- Exercise instructions
Scan the entries that follow and copy out every line containing "LDWEIGHTS".

- Data for analysis
********************
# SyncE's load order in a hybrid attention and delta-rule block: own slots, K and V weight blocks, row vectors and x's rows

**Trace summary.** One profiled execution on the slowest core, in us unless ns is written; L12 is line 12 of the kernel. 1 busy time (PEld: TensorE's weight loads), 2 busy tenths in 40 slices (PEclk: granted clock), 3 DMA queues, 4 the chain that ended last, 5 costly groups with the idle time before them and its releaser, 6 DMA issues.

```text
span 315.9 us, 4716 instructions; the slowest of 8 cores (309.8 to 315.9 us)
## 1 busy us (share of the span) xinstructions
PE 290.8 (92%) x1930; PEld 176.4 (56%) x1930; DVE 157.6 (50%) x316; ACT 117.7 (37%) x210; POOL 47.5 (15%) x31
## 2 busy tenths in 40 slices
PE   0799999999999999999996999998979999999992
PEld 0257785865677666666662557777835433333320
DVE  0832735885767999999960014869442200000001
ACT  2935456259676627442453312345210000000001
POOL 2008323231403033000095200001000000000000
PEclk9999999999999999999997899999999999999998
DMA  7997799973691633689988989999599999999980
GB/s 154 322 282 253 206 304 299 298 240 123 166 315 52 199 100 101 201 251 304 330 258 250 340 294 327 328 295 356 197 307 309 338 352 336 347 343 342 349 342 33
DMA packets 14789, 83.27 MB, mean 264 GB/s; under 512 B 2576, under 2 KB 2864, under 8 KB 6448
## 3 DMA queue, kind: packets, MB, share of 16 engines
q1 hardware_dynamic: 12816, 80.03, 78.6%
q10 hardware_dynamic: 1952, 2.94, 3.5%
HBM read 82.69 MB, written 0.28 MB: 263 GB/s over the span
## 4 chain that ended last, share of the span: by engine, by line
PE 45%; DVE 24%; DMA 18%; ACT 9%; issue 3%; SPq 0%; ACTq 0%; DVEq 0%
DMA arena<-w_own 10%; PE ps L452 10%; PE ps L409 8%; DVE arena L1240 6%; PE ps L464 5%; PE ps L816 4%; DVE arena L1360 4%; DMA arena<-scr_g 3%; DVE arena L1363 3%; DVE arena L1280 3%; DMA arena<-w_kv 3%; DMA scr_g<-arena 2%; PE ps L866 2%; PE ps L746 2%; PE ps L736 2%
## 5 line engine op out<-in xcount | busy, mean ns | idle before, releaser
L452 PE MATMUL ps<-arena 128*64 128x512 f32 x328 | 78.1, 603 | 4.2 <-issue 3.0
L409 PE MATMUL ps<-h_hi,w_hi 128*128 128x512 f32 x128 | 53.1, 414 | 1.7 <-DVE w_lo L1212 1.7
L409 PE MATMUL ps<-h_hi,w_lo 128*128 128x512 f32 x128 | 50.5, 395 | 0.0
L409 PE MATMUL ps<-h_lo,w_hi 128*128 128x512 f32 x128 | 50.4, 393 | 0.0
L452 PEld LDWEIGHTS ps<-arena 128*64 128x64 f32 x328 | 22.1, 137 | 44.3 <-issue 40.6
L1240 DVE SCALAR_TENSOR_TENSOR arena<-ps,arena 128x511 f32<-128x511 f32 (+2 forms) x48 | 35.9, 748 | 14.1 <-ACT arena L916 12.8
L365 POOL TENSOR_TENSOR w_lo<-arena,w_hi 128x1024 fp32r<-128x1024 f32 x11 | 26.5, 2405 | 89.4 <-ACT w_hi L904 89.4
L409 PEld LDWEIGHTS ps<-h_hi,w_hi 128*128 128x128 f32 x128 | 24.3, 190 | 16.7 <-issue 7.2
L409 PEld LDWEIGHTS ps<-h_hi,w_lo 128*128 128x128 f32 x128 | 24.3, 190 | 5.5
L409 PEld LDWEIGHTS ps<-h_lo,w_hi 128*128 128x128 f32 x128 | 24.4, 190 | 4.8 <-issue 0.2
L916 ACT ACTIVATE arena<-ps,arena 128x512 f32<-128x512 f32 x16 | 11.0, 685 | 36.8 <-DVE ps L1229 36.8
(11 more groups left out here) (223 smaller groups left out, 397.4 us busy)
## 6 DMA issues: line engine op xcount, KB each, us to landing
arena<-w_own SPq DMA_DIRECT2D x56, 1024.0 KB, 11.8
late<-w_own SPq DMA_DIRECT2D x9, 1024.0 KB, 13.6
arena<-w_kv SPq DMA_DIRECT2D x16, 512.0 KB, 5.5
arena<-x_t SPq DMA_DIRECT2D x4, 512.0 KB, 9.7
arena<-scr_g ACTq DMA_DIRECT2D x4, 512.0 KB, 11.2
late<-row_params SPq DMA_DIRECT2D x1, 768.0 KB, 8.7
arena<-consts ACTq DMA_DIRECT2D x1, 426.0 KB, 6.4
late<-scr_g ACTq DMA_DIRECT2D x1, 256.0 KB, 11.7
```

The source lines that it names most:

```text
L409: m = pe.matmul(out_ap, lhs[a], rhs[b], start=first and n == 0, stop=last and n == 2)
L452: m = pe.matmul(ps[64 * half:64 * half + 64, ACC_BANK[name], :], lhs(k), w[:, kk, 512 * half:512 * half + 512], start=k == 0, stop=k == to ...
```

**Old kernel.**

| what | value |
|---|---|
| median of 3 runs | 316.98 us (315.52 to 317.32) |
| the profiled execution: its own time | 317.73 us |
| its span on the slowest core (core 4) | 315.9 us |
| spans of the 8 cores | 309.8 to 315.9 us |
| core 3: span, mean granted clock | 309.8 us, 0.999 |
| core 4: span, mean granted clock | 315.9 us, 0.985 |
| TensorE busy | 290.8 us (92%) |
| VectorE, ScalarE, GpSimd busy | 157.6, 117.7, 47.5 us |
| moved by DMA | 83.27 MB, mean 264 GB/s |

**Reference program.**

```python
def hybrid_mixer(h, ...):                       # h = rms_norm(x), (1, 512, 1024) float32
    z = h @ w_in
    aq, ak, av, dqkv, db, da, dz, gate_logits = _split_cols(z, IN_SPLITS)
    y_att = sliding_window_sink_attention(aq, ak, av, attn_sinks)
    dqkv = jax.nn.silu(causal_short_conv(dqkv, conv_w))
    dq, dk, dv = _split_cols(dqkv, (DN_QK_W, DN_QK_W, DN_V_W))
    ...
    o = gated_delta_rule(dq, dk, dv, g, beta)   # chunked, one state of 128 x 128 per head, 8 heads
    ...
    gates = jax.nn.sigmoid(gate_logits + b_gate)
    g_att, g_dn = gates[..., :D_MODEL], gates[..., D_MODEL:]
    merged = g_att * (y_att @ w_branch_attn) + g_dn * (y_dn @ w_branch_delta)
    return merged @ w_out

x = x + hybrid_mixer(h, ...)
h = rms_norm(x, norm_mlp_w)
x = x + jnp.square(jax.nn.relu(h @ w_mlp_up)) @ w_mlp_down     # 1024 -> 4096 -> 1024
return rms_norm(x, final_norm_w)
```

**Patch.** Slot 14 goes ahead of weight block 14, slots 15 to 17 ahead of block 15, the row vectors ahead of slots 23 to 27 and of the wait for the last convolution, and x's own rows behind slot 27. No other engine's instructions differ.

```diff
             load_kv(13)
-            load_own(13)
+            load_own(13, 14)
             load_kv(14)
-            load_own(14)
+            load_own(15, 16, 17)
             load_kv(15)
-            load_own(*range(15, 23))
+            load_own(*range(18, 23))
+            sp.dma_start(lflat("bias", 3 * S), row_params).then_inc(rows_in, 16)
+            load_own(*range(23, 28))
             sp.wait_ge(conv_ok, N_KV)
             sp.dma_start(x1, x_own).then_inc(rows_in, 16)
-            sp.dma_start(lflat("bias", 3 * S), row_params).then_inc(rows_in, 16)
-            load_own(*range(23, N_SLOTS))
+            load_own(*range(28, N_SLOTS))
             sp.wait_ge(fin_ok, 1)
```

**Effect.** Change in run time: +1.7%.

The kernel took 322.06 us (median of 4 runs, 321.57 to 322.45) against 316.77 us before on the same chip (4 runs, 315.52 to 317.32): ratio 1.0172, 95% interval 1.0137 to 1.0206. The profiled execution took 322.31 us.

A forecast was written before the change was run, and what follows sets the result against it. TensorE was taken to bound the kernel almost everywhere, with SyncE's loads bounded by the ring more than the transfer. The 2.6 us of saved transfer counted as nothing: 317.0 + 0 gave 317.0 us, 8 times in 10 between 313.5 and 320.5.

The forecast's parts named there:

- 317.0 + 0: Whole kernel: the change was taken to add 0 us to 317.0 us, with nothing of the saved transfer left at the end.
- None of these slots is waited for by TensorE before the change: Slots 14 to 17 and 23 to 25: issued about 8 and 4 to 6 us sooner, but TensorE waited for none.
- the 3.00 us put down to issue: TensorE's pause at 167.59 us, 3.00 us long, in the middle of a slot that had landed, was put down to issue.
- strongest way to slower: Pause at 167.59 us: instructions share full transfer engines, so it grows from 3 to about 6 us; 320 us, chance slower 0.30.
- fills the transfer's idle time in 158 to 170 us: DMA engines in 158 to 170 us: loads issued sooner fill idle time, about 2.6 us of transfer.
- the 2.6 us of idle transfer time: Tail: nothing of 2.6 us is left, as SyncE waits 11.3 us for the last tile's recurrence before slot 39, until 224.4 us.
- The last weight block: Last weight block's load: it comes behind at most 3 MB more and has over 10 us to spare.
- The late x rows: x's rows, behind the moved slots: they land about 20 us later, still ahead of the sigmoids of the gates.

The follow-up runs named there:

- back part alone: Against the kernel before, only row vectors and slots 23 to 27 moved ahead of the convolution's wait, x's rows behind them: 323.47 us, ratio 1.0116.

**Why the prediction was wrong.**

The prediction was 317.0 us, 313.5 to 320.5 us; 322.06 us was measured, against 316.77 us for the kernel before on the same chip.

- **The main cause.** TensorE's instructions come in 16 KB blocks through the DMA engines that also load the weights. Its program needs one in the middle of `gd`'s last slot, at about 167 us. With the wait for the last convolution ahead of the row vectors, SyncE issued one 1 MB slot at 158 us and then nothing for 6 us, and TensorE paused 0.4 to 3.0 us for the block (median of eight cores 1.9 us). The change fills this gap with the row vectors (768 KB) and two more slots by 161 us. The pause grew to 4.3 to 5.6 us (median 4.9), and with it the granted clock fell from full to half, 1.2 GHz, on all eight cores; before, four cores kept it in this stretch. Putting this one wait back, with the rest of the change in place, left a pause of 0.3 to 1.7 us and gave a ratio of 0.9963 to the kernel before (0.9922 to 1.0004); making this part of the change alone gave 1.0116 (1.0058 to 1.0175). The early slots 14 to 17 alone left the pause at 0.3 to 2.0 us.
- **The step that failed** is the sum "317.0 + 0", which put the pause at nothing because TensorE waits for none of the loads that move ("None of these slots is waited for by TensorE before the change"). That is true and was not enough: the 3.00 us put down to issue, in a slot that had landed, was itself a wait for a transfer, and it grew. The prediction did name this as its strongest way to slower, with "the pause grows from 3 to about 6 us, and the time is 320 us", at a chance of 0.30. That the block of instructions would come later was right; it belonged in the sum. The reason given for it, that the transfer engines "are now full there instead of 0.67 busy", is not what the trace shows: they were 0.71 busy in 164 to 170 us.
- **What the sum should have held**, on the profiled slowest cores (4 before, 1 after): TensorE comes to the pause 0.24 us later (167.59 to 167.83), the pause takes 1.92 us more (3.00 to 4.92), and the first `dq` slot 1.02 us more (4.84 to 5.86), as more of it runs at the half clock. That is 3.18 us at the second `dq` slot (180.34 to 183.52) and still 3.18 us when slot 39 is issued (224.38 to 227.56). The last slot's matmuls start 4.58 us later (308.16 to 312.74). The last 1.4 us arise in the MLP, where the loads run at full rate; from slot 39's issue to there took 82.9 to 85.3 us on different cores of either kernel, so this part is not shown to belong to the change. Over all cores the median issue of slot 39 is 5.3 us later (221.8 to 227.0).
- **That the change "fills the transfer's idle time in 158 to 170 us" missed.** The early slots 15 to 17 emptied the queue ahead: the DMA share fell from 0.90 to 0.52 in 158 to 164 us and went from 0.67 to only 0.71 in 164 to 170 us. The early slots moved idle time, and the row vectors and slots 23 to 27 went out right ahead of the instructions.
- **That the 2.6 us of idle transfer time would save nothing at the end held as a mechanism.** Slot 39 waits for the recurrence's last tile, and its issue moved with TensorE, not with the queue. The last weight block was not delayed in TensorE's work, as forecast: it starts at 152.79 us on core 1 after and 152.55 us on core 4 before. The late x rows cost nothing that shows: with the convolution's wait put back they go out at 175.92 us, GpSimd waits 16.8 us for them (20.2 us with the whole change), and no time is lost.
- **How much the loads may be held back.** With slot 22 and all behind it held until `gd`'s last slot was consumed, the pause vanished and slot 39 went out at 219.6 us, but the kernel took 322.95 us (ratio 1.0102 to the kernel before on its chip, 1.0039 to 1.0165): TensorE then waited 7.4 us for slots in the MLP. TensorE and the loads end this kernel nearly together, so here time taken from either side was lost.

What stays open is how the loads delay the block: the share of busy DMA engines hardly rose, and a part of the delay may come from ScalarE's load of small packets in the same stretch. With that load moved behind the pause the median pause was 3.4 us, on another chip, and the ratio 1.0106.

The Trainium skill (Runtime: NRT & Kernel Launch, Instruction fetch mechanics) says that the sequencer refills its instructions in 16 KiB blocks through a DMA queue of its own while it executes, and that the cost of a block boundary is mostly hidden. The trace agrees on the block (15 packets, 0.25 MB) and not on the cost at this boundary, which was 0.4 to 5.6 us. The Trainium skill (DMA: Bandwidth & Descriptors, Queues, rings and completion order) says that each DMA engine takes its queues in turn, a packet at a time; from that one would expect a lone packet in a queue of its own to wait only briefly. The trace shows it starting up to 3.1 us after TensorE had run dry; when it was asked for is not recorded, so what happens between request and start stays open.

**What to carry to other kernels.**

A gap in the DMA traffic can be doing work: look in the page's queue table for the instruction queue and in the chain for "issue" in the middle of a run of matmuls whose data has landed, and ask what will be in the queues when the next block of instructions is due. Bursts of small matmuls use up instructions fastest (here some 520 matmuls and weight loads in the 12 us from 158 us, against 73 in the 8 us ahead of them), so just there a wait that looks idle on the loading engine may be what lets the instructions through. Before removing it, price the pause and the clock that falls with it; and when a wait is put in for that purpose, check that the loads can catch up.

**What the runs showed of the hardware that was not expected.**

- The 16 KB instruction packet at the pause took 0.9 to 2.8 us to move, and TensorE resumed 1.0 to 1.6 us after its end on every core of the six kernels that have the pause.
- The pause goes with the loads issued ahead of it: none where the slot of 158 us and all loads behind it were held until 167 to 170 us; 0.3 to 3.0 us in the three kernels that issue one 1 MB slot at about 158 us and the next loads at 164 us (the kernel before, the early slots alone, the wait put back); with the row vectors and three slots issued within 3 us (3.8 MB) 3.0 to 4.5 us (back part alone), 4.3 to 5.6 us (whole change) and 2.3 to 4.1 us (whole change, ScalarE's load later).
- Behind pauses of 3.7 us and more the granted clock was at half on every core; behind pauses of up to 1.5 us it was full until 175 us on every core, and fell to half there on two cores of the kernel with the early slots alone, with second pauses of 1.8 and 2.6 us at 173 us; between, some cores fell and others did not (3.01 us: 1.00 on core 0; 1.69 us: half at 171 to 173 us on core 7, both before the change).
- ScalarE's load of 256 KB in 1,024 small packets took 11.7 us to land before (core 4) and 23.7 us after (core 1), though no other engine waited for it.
********************
- Final answer
L452 PEld LDWEIGHTS ps<-arena 128*64 128x64 f32 x328 | 22.1, 137 | 44.3 <-issue 40.6
L409 PEld LDWEIGHTS ps<-h_hi,w_hi 128*128 128x128 f32 x128 | 24.3, 190 | 16.7 <-issue 7.2
L409 PEld LDWEIGHTS ps<-h_hi,w_lo 128*128 128x128 f32 x128 | 24.3, 190 | 5.5
L409 PEld LDWEIGHTS ps<-h_lo,w_hi 128*128 128x128 f32 x128 | 24.4, 190 | 4.8 <-issue 0.2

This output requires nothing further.